Copy exactly the lines from the start of the data below through the one that carries "The place most", and only those.

Items listed in a dataset:
== Segment start ==

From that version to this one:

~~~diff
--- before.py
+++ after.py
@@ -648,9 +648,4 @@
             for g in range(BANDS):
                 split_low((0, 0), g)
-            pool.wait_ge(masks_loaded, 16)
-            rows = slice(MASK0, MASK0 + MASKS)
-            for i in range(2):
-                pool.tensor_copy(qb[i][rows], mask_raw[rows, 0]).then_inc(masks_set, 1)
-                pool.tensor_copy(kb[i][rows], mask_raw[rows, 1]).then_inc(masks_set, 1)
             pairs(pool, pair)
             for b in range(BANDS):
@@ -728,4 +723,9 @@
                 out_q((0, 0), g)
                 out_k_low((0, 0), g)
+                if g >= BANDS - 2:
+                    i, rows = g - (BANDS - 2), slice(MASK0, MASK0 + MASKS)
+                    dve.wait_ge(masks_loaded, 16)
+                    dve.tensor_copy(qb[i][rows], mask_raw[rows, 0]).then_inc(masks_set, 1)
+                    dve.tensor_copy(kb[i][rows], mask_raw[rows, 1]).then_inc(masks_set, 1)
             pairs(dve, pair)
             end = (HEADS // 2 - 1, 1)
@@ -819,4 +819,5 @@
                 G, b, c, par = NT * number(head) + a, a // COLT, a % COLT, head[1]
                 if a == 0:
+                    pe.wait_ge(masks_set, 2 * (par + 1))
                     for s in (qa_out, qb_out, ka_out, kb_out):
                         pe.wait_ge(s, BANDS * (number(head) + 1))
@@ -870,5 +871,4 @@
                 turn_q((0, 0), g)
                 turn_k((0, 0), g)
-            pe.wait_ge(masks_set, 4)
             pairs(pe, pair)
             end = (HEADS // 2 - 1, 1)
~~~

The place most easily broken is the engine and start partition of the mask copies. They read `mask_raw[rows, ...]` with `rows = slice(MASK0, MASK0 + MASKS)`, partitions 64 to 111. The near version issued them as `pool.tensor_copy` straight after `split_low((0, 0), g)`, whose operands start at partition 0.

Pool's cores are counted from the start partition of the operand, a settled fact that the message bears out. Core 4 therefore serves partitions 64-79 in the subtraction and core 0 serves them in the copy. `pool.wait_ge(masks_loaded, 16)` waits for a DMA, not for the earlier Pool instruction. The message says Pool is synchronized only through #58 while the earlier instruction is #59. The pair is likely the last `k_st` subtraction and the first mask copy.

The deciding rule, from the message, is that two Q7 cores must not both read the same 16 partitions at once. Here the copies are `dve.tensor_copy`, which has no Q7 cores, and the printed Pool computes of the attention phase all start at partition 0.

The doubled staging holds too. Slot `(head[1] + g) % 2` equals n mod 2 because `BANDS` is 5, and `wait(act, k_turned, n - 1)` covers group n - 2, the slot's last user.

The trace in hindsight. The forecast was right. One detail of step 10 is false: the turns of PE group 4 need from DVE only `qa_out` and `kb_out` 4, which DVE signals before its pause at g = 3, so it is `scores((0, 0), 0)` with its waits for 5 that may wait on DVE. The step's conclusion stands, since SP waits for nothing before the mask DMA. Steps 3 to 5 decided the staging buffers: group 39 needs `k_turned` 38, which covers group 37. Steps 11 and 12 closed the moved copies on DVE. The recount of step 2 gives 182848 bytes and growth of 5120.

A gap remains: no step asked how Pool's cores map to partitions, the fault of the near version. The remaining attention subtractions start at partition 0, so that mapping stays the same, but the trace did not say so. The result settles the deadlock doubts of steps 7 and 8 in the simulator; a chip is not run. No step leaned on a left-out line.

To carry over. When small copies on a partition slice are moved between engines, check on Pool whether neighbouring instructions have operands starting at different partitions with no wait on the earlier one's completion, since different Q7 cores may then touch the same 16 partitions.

== Segment end ==

● Answer:
From that version to this one:

~~~diff
--- before.py
+++ after.py
@@ -648,9 +648,4 @@
             for g in range(BANDS):
                 split_low((0, 0), g)
-            pool.wait_ge(masks_loaded, 16)
-            rows = slice(MASK0, MASK0 + MASKS)
-            for i in range(2):
-                pool.tensor_copy(qb[i][rows], mask_raw[rows, 0]).then_inc(masks_set, 1)
-                pool.tensor_copy(kb[i][rows], mask_raw[rows, 1]).then_inc(masks_set, 1)
             pairs(pool, pair)
             for b in range(BANDS):
@@ -728,4 +723,9 @@
                 out_q((0, 0), g)
                 out_k_low((0, 0), g)
+                if g >= BANDS - 2:
+                    i, rows = g - (BANDS - 2), slice(MASK0, MASK0 + MASKS)
+                    dve.wait_ge(masks_loaded, 16)
+                    dve.tensor_copy(qb[i][rows], mask_raw[rows, 0]).then_inc(masks_set, 1)
+                    dve.tensor_copy(kb[i][rows], mask_raw[rows, 1]).then_inc(masks_set, 1)
             pairs(dve, pair)
             end = (HEADS // 2 - 1, 1)
@@ -819,4 +819,5 @@
                 G, b, c, par = NT * number(head) + a, a // COLT, a % COLT, head[1]
                 if a == 0:
+                    pe.wait_ge(masks_set, 2 * (par + 1))
                     for s in (qa_out, qb_out, ka_out, kb_out):
                         pe.wait_ge(s, BANDS * (number(head) + 1))
@@ -870,5 +871,4 @@
                 turn_q((0, 0), g)
                 turn_k((0, 0), g)
-            pe.wait_ge(masks_set, 4)
             pairs(pe, pair)
             end = (HEADS // 2 - 1, 1)
~~~

The place most easily broken is the engine and start partition of the mask copies. They read `mask_raw[rows, ...]` with `rows = slice(MASK0, MASK0 + MASKS)`, partitions 64 to 111. The near version issued them as `pool.tensor_copy` straight after `split_low((0, 0), g)`, whose operands start at partition 0.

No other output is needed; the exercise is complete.